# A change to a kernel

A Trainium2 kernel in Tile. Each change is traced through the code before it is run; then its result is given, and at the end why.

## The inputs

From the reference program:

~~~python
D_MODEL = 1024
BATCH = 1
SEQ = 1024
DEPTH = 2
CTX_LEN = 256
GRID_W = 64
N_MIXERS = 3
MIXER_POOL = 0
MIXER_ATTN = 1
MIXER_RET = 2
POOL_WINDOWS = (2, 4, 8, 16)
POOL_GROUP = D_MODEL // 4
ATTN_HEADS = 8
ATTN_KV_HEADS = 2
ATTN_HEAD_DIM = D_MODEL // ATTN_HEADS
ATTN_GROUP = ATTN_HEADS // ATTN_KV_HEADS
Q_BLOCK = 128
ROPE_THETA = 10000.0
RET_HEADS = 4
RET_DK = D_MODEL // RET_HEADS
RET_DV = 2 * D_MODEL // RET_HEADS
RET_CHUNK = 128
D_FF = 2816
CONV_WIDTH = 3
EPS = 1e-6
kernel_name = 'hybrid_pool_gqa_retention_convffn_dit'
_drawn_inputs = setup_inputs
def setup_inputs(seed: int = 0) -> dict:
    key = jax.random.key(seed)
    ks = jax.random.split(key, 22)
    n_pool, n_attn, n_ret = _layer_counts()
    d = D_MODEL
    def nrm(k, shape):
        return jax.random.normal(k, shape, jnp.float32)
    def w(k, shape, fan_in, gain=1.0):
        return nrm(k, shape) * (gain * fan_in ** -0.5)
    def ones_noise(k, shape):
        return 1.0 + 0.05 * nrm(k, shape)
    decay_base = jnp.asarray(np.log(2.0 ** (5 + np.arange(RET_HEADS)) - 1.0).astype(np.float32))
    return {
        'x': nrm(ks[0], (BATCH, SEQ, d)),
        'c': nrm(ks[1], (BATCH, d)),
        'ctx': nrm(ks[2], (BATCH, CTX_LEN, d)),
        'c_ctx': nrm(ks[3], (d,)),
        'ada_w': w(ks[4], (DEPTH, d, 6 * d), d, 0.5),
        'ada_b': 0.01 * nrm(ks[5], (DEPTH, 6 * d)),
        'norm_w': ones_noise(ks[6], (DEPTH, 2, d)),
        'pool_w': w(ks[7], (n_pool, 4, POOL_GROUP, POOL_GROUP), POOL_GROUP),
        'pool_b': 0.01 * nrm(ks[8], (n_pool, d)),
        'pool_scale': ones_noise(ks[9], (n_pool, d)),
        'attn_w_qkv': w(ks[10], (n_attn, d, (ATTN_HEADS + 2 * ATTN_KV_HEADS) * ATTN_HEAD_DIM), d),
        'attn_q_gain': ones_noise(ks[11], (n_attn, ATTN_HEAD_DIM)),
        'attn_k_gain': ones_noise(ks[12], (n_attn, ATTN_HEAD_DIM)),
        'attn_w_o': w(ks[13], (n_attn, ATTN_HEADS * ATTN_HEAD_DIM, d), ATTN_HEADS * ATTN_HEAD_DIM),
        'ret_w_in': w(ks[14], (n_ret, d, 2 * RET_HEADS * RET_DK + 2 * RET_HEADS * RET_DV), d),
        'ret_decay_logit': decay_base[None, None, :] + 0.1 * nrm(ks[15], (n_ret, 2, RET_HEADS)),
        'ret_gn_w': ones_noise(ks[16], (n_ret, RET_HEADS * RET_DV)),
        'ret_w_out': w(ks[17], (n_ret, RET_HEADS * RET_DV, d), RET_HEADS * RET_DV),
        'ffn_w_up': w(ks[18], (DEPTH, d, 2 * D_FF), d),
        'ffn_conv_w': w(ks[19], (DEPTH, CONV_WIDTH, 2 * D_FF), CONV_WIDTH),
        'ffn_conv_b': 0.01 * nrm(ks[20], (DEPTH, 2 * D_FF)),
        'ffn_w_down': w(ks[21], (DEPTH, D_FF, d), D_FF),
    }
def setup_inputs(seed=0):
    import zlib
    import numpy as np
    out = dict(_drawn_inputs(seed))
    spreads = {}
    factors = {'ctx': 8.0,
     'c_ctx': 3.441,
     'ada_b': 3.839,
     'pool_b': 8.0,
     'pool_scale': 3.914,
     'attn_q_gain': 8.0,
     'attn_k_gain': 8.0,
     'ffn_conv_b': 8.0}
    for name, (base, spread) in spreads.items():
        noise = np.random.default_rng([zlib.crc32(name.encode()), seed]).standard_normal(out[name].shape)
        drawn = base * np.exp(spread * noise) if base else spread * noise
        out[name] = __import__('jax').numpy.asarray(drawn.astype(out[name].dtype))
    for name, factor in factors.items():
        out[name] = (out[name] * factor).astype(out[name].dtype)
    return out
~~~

### ACTIVITY:
Transcribe, exactly and without additions, the lines of the records above, beginning with the line that contains "MIXER_ATTN = 1" and ending with the line that contains "RET_DK = D_MODEL // RET_HEADS", both included.

### WORKED SOLUTION:
MIXER_ATTN = 1
MIXER_RET = 2
POOL_WINDOWS = (2, 4, 8, 16)
POOL_GROUP = D_MODEL // 4
ATTN_HEADS = 8
ATTN_KV_HEADS = 2
ATTN_HEAD_DIM = D_MODEL // ATTN_HEADS
ATTN_GROUP = ATTN_HEADS // ATTN_KV_HEADS
Q_BLOCK = 128
ROPE_THETA = 10000.0
RET_HEADS = 4
RET_DK = D_MODEL // RET_HEADS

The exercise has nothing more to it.